[Records contained in a dataset]

========================

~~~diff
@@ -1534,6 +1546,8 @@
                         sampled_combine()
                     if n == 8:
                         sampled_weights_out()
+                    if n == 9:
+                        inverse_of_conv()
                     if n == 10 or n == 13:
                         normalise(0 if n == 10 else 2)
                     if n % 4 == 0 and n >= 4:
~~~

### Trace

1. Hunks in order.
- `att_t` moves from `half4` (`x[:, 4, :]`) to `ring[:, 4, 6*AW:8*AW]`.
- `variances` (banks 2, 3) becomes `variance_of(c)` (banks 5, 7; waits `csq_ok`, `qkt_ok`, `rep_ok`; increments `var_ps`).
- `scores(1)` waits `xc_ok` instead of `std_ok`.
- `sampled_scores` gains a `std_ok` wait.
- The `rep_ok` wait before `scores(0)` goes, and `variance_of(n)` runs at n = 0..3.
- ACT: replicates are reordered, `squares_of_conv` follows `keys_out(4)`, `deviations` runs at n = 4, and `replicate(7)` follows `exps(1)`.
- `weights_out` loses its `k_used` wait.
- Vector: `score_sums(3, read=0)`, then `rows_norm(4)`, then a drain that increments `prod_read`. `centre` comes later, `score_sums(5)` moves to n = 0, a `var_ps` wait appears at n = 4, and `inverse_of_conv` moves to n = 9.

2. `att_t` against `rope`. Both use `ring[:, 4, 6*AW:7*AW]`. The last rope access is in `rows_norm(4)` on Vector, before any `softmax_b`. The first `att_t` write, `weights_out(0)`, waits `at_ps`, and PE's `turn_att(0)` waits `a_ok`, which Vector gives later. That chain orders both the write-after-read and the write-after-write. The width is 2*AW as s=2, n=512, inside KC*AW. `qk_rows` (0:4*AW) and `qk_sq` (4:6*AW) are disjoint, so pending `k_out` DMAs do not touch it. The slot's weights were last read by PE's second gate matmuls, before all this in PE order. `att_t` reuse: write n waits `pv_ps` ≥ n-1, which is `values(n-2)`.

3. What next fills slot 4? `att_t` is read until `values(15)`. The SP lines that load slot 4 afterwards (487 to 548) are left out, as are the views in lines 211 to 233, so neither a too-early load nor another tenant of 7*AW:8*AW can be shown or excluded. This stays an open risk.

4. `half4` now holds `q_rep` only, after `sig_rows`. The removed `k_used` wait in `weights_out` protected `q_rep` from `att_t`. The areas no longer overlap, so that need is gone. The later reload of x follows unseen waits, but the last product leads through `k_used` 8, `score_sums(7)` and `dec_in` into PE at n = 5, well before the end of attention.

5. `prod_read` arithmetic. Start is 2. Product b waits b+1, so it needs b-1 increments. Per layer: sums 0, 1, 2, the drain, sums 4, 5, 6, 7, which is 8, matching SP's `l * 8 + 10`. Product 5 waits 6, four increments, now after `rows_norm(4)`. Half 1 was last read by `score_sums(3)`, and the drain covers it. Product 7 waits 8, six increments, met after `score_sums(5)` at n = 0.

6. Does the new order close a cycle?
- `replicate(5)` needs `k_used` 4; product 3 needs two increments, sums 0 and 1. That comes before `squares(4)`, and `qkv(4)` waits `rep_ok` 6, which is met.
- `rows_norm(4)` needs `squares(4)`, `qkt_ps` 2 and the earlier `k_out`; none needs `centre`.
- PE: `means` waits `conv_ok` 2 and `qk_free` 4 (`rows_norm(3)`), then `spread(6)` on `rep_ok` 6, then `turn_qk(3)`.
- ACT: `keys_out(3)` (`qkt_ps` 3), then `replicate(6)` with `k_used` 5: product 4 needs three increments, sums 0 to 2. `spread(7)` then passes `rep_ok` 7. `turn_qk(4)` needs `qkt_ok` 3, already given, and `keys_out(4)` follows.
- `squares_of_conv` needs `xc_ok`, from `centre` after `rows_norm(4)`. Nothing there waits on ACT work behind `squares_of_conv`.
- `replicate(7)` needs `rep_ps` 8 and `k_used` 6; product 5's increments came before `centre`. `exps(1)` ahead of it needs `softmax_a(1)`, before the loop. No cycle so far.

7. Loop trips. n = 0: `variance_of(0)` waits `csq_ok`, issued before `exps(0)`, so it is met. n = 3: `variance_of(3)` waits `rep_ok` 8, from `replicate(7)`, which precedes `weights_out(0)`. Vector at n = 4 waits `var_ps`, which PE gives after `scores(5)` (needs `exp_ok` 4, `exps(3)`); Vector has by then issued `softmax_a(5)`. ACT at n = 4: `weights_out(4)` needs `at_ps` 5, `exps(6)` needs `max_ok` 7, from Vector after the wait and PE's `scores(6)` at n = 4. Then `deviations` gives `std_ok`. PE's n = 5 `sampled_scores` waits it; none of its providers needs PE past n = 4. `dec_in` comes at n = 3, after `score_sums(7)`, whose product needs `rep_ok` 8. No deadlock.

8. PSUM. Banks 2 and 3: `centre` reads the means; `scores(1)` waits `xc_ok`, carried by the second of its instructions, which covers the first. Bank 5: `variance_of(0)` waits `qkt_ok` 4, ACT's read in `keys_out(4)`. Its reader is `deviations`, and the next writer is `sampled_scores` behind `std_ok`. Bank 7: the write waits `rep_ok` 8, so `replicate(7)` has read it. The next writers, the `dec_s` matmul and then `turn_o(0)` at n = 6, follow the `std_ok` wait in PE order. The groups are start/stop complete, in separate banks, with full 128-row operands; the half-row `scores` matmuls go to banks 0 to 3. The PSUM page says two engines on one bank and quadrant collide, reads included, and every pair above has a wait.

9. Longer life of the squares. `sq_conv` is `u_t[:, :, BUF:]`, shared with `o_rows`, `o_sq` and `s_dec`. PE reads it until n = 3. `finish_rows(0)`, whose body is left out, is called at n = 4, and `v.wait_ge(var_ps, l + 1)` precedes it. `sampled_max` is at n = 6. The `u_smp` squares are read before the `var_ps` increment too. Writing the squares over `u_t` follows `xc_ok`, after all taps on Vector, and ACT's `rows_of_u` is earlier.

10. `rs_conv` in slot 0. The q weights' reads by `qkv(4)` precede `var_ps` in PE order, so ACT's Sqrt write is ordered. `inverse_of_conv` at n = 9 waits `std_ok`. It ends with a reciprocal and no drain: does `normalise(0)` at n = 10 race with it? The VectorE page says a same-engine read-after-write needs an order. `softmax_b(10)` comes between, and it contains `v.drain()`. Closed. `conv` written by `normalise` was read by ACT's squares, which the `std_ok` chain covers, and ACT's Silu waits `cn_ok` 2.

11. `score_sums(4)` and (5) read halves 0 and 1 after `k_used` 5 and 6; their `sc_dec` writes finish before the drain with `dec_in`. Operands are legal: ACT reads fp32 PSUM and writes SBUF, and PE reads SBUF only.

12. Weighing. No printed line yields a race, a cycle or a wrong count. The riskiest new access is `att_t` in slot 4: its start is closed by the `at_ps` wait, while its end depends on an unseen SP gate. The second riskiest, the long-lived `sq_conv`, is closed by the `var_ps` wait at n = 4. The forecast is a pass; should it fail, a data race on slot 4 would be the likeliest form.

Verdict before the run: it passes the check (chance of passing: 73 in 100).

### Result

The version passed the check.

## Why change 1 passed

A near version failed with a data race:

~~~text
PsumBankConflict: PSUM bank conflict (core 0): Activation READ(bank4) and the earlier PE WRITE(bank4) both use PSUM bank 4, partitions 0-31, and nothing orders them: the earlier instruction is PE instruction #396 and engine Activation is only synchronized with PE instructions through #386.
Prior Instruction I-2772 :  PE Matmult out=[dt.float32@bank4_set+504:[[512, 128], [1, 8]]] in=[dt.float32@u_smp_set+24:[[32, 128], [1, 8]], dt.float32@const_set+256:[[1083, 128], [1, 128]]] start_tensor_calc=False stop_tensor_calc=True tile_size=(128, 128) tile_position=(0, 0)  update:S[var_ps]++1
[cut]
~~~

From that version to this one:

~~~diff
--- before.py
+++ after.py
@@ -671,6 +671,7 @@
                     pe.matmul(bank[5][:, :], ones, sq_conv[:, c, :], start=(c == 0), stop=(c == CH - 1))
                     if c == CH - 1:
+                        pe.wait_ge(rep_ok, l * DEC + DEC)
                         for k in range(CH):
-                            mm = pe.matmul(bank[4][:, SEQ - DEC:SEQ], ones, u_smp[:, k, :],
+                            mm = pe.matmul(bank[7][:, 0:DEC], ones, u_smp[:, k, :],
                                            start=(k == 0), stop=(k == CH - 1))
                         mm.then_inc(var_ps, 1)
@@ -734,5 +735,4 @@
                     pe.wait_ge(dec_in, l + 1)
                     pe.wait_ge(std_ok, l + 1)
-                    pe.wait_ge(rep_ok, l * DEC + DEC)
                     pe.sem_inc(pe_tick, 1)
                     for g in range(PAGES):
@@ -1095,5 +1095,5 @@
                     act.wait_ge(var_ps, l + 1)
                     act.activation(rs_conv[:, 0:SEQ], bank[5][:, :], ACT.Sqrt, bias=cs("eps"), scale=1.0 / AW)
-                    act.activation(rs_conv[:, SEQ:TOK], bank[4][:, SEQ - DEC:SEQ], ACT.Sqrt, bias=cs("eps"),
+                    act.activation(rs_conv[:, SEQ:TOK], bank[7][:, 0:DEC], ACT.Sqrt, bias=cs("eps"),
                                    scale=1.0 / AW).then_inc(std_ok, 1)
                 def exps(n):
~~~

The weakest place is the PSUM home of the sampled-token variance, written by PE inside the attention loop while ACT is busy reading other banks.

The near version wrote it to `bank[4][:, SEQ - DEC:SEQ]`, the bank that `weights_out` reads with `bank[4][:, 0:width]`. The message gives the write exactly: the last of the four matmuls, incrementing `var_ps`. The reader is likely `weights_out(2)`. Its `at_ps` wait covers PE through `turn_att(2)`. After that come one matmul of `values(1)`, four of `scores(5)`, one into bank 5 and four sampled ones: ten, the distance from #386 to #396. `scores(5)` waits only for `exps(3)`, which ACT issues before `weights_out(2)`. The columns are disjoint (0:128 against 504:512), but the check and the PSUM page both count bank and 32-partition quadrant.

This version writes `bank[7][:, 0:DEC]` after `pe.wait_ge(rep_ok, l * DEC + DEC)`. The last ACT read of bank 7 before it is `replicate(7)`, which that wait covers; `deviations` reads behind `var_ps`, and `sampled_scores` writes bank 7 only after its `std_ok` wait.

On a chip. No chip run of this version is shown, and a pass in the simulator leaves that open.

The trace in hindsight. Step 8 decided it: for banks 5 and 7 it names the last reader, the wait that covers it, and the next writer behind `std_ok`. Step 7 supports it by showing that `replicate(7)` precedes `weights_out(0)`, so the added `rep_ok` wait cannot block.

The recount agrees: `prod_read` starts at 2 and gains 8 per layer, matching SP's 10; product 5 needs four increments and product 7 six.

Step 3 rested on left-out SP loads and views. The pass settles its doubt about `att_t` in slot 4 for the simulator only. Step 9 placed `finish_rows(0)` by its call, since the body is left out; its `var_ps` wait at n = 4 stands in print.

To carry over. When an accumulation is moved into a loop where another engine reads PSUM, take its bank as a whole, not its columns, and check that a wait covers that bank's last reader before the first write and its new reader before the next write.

========================

* **Exercise directions**
An exact copy of the lines above, from the one containing "arithmetic. Start is" down to the one containing "2 and the earlier" and including both, is the whole answer; retype it and nothing else.

* **Finished exercise**
5. `prod_read` arithmetic. Start is 2. Product b waits b+1, so it needs b-1 increments. Per layer: sums 0, 1, 2, the drain, sums 4, 5, 6, 7, which is 8, matching SP's `l * 8 + 10`. Product 5 waits 6, four increments, now after `rows_norm(4)`. Half 1 was last read by `score_sums(3)`, and the drain covers it. Product 7 waits 8, six increments, met after `score_sums(5)` at n = 0.

6. Does the new order close a cycle?
- `replicate(5)` needs `k_used` 4; product 3 needs two increments, sums 0 and 1. That comes before `squares(4)`, and `qkv(4)` waits `rep_ok` 6, which is met.
- `rows_norm(4)` needs `squares(4)`, `qkt_ps` 2 and the earlier `k_out`; none needs `centre`.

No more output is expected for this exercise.